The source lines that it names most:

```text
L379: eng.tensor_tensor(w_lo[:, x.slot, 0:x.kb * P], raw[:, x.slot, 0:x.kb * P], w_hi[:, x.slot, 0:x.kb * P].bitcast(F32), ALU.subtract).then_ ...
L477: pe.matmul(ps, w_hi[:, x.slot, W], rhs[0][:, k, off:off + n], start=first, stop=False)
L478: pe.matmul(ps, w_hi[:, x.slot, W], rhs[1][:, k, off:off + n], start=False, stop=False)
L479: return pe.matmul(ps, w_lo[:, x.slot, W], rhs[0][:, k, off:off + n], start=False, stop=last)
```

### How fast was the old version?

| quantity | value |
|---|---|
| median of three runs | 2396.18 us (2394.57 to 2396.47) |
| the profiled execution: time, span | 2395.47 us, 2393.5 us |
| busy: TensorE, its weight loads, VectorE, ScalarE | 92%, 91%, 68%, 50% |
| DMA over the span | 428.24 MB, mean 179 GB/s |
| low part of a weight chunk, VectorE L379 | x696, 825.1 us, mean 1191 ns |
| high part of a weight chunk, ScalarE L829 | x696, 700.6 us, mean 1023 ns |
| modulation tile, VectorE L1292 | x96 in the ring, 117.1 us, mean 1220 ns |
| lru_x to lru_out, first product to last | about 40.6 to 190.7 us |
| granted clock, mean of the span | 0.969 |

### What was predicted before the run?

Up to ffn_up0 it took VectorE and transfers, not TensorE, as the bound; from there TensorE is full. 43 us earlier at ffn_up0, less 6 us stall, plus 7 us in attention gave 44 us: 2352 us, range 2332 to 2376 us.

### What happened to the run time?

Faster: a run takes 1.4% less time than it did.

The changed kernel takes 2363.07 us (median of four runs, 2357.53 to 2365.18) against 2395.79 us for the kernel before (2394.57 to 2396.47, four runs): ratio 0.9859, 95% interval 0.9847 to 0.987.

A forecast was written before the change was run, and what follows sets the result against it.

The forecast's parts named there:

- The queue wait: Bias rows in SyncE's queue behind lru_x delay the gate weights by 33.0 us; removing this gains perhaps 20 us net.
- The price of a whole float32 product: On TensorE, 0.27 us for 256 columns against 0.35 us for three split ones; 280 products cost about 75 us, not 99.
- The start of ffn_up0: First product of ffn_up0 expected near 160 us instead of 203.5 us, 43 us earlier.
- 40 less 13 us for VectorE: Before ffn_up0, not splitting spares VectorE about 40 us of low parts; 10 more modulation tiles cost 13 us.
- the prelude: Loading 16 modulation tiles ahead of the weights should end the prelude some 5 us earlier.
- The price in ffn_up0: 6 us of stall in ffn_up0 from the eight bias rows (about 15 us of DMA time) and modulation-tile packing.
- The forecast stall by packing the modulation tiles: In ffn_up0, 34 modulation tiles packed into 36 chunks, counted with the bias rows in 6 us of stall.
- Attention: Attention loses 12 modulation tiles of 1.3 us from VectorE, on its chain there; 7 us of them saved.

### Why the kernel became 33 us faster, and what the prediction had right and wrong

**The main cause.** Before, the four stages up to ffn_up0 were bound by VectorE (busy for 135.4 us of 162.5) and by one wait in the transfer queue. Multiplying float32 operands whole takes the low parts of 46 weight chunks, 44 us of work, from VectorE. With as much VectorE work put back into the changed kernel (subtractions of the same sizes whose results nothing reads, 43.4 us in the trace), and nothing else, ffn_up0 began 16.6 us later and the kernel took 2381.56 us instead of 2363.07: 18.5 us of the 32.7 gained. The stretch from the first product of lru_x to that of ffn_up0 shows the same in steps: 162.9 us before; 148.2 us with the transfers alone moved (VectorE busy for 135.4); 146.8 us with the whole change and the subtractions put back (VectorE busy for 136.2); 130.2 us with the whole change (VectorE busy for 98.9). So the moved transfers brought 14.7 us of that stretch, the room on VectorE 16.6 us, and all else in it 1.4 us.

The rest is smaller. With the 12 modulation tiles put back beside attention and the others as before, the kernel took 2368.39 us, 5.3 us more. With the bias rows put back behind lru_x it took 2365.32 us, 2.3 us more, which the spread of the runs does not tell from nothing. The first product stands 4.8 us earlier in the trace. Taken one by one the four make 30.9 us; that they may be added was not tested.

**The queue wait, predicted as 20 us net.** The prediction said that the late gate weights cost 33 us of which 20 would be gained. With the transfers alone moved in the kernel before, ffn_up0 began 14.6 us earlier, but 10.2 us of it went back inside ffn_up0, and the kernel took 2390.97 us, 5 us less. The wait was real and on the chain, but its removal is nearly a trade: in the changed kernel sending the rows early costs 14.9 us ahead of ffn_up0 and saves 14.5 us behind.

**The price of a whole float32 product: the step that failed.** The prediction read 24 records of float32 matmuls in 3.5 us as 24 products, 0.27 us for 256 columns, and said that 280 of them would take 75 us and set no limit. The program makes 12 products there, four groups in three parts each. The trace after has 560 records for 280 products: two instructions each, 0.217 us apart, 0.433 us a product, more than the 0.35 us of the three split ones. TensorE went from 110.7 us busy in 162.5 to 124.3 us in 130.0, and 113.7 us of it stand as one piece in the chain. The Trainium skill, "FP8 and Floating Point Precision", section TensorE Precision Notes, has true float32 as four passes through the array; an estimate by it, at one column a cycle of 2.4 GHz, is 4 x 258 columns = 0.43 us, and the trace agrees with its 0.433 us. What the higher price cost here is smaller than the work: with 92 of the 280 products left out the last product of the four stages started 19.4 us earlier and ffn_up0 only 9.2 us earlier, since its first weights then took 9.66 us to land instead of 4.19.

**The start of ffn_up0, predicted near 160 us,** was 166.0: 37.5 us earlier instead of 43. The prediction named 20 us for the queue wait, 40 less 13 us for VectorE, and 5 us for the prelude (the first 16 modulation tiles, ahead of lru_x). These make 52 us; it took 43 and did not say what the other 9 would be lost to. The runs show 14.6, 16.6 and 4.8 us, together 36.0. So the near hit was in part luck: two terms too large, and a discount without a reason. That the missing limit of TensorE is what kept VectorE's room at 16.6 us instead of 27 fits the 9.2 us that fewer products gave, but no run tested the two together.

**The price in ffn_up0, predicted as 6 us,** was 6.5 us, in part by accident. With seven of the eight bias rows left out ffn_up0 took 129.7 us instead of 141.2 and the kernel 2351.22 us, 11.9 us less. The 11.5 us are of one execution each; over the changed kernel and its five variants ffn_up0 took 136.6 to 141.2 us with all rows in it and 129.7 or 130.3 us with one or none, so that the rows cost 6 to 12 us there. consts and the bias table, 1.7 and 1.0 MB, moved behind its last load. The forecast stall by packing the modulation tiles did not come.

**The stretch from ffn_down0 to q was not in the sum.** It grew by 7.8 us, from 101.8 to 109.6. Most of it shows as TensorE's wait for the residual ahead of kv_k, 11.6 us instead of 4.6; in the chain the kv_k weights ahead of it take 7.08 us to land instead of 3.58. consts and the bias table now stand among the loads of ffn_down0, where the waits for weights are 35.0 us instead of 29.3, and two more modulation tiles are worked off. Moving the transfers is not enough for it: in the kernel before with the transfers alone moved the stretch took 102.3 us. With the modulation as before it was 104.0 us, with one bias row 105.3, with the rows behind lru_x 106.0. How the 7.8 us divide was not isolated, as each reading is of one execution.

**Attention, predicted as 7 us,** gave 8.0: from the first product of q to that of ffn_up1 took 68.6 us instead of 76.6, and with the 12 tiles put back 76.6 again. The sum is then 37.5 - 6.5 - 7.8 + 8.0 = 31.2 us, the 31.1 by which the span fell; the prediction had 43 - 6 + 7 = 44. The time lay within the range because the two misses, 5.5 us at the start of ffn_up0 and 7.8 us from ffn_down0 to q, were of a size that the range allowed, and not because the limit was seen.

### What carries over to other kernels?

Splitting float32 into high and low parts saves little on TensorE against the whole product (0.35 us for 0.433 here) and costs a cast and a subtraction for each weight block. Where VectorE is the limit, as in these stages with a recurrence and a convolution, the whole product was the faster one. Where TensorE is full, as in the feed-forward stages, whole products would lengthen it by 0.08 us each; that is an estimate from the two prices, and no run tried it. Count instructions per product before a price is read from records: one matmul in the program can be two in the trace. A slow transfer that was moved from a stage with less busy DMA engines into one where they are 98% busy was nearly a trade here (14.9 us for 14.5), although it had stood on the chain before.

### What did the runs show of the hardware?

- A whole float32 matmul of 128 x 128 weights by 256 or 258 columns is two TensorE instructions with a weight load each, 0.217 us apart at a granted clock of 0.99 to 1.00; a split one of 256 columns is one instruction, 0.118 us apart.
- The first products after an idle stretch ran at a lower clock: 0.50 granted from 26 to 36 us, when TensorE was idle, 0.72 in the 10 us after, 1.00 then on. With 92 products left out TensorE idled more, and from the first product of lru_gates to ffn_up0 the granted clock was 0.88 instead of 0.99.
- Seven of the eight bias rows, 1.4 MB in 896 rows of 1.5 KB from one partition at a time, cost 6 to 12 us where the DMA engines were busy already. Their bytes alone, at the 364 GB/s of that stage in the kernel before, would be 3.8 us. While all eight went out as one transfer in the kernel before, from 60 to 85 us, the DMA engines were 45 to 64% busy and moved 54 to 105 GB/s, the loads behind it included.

------------------------

WORK REQUEST =
Exactly reproduce the lines that run from the line with "- The first" through the last line of the records, inclusive.

RESPONSE TO THE TASK =
- The first products after an idle stretch ran at a lower clock: 0.50 granted from 26 to 36 us, when TensorE was idle, 0.72 in the 10 us after, 1.00 then on. With 92 products left out TensorE idled more, and from the first product of lru_gates to ffn_up0 the granted clock was 0.88 instead of 0.99.
- Seven of the eight bias rows, 1.4 MB in 896 rows of 1.5 KB from one partition at a time, cost 6 to 12 us where the DMA engines were busy already. Their bytes alone, at the 364 GB/s of that stage in the kernel before, would be 3.8 us. While all eight went out as one transfer in the kernel before, from 60 to 85 us, the DMA engines were 45 to 64% busy and moved 54 to 105 GB/s, the loads behind it included.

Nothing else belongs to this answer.